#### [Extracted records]
%%
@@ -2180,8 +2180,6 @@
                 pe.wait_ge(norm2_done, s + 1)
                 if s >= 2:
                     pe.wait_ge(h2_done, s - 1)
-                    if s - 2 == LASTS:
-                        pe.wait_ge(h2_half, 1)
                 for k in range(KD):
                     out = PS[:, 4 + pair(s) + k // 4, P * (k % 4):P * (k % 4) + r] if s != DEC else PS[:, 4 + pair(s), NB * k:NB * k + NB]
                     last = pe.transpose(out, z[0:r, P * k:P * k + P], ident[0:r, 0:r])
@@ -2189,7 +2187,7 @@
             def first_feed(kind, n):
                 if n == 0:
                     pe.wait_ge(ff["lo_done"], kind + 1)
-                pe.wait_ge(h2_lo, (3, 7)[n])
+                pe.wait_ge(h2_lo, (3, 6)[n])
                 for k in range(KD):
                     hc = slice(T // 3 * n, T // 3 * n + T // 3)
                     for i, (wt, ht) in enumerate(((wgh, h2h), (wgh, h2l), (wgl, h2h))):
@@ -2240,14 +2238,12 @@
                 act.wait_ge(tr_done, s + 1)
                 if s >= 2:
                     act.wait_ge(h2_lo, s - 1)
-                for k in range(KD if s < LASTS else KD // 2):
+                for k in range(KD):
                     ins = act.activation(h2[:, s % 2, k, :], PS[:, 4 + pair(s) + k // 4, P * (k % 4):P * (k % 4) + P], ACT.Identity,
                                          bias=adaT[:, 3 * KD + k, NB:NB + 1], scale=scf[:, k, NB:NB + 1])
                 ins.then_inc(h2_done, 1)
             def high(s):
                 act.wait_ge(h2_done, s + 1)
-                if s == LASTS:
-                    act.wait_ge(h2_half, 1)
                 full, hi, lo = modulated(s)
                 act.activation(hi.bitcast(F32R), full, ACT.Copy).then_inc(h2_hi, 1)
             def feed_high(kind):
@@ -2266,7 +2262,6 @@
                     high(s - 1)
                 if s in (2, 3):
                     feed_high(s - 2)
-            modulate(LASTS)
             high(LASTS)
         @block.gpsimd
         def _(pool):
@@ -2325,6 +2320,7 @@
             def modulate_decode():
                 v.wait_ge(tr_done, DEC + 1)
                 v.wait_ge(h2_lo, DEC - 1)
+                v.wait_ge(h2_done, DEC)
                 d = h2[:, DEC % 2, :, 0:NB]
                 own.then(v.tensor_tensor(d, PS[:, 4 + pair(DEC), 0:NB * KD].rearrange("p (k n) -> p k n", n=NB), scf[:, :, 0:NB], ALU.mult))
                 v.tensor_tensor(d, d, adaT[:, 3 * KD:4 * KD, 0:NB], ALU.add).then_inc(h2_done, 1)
%%
%%
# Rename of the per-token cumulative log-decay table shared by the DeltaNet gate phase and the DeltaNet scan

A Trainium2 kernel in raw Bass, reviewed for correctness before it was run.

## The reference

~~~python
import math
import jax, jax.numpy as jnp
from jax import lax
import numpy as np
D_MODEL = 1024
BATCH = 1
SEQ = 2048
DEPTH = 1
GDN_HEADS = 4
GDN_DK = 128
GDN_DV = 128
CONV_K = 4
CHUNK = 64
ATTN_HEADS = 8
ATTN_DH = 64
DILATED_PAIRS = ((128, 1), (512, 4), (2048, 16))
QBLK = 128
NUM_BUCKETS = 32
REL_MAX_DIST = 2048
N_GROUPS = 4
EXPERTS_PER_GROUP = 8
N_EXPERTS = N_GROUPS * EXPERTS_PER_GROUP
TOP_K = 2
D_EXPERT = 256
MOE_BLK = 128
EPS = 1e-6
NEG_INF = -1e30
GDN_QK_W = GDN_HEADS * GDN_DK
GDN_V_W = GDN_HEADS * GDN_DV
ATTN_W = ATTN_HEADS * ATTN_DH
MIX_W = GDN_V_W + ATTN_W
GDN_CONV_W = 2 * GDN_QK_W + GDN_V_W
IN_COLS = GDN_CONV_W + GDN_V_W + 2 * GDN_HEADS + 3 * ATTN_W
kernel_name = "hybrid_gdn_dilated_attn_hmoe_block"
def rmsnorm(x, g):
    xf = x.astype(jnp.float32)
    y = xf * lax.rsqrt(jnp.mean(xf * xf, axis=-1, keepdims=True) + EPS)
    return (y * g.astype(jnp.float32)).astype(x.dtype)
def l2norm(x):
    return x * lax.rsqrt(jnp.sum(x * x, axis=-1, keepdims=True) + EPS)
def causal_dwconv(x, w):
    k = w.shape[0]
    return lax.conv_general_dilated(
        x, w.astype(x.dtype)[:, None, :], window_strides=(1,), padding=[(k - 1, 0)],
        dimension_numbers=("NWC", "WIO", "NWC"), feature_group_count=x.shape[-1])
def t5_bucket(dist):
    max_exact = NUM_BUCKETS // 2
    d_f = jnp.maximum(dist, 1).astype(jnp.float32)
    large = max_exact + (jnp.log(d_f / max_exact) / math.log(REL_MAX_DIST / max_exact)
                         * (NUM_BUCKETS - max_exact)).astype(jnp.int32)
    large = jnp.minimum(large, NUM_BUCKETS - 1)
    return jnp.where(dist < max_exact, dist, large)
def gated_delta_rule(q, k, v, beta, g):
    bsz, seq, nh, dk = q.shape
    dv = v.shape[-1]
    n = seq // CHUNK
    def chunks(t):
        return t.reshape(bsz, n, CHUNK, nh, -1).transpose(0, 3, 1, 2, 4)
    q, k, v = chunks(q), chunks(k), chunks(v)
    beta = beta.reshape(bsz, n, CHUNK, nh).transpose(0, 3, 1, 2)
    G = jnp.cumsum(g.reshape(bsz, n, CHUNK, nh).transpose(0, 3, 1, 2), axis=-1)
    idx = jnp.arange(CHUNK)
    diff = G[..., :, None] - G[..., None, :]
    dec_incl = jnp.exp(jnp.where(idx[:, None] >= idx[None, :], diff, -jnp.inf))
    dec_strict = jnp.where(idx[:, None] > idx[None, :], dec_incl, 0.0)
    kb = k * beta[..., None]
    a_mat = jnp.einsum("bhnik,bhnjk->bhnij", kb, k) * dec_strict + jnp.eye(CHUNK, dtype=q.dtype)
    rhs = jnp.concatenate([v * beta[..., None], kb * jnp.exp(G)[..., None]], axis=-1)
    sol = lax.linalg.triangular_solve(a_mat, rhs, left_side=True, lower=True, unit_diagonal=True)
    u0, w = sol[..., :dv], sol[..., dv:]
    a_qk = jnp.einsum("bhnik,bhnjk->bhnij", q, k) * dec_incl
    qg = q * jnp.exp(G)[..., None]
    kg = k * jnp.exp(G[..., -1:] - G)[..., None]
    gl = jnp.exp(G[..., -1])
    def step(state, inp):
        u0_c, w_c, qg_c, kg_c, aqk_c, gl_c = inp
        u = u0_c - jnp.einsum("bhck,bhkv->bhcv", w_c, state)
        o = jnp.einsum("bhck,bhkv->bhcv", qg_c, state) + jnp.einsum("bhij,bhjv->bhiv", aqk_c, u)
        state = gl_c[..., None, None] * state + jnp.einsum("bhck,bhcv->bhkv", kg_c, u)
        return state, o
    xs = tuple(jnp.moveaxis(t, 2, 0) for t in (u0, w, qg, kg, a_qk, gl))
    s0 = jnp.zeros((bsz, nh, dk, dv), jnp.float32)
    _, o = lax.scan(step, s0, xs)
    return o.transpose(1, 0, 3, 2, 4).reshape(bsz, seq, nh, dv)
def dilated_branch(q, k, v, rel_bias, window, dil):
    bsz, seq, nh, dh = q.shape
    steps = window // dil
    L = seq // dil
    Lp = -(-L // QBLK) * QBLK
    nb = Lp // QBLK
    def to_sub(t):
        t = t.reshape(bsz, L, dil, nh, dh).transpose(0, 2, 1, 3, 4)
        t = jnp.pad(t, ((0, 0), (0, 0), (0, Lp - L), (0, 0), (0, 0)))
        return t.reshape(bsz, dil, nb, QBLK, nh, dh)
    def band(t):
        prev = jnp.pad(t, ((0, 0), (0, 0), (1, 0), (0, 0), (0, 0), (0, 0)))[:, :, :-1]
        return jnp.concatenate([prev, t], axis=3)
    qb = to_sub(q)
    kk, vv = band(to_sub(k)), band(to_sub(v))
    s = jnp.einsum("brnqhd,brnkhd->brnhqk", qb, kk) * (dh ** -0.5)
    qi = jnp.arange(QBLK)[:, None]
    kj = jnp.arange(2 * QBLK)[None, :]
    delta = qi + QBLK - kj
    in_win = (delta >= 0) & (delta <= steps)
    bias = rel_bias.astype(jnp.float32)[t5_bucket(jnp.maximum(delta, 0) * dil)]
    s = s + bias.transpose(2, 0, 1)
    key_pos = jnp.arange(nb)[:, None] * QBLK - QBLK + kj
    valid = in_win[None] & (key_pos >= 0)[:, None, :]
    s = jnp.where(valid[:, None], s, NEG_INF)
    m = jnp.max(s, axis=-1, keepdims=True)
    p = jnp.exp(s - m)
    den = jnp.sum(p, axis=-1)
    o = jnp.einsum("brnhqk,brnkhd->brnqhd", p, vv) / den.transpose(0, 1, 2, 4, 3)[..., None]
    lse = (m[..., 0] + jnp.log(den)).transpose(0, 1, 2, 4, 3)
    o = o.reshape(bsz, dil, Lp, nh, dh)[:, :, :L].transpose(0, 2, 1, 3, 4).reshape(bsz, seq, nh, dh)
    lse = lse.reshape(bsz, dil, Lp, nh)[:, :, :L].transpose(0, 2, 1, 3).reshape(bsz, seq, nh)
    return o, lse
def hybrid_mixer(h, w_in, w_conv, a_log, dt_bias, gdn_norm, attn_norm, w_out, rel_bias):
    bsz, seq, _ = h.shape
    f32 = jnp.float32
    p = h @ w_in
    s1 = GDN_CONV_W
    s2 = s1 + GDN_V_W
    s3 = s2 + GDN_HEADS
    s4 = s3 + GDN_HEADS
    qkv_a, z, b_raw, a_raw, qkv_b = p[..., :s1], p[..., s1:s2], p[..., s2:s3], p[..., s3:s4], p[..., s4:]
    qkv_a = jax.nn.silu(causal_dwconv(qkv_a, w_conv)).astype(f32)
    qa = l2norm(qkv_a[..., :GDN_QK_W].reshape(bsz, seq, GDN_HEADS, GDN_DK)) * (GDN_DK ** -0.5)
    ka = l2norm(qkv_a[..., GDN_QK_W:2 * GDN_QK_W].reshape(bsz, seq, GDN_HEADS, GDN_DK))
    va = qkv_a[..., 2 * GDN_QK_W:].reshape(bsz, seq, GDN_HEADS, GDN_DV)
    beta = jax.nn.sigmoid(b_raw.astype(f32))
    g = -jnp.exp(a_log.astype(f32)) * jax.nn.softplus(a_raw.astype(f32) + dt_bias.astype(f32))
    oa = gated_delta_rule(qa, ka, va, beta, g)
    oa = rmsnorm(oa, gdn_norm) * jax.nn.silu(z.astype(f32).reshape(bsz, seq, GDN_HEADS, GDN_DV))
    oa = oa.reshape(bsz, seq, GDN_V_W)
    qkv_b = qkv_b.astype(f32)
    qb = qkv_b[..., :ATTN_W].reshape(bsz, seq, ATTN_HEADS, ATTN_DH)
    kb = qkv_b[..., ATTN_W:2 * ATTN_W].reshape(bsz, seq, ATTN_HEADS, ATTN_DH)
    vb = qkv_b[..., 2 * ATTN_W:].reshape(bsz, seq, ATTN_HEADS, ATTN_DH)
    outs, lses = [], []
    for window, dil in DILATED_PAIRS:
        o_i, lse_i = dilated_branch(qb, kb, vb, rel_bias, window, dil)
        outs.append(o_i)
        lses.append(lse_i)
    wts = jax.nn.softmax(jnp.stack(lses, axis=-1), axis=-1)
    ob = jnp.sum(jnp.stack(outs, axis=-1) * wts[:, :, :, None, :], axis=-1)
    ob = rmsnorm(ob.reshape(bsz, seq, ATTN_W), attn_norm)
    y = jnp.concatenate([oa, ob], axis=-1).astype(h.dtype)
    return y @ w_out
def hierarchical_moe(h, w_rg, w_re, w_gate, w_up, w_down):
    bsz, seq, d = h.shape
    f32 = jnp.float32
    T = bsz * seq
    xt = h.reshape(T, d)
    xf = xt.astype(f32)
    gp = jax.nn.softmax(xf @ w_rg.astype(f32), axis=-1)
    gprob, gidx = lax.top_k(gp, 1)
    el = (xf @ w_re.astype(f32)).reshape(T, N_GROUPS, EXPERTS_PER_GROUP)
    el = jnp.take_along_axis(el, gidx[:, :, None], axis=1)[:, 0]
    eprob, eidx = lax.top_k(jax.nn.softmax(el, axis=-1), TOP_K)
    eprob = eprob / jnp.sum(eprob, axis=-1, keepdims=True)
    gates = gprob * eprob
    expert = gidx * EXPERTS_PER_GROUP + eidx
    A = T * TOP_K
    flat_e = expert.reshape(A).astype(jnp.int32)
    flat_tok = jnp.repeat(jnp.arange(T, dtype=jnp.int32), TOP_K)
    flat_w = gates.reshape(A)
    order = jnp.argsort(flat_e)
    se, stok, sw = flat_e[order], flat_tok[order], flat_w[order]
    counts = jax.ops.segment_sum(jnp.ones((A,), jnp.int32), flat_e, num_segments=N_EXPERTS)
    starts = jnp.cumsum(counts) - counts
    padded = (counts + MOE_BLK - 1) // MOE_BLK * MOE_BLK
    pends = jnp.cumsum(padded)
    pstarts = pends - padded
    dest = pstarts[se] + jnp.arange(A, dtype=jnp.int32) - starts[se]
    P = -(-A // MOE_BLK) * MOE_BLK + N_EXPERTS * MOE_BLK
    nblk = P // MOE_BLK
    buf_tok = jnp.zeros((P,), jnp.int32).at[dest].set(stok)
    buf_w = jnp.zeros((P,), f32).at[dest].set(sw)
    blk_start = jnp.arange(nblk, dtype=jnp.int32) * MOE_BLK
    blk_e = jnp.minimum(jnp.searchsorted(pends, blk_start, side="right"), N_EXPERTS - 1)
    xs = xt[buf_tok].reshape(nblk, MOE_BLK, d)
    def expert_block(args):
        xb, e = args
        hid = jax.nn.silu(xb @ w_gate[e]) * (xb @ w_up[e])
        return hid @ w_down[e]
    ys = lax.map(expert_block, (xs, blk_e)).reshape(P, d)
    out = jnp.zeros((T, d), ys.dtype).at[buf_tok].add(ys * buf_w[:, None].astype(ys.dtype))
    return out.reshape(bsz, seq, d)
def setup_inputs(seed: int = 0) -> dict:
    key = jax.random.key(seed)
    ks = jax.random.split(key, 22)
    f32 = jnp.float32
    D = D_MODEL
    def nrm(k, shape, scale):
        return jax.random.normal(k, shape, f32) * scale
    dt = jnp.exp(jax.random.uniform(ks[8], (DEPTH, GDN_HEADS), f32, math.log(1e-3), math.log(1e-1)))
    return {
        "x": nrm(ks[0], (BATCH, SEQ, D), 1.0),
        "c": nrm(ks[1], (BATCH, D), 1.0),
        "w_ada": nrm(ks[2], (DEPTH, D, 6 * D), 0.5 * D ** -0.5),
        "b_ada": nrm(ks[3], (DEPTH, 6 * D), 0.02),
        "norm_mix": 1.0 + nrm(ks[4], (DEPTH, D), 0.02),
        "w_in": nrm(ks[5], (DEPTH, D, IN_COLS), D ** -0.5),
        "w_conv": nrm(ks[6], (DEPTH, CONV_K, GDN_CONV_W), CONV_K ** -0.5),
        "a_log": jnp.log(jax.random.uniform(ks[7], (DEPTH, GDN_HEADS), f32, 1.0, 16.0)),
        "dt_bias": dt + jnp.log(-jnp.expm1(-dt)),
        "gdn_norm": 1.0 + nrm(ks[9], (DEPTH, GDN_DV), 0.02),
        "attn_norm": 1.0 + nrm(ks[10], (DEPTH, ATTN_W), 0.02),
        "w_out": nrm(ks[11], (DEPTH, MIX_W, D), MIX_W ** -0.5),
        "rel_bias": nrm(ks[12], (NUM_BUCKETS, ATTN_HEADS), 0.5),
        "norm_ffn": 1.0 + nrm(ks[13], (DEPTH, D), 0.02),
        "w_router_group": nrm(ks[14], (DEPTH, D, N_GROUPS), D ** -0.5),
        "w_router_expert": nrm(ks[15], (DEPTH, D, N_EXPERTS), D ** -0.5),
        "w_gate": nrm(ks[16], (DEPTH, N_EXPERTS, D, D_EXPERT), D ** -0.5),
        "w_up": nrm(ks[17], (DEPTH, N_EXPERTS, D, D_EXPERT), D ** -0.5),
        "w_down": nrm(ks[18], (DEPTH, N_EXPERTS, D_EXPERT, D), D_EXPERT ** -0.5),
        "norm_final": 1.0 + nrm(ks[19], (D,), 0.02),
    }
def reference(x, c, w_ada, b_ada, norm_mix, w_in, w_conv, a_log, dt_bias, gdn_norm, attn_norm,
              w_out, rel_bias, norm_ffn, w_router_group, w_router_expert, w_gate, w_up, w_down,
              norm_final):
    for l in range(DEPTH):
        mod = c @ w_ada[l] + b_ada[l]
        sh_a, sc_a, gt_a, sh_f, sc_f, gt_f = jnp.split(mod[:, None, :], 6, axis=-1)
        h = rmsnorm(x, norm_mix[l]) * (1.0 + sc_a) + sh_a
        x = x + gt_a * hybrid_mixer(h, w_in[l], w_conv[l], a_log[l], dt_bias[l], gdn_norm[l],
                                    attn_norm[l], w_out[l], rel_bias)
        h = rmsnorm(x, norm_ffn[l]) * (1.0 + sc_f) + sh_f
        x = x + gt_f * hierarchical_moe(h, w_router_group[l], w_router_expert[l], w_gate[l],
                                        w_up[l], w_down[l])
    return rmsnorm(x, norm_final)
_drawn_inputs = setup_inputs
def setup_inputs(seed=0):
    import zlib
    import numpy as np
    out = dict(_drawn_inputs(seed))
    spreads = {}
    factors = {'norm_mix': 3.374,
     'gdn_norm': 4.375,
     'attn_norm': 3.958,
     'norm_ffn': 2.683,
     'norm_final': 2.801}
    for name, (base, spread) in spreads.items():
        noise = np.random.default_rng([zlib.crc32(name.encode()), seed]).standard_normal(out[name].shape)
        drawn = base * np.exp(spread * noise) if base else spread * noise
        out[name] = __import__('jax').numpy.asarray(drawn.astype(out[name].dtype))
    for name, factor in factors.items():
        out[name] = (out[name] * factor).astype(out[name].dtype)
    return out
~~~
%%
#### [TASK REQUIREMENTS]
For the word "brnkhd", tally the lines of the entries in which it appears and give the total alone.

#### [SOLUTION]
2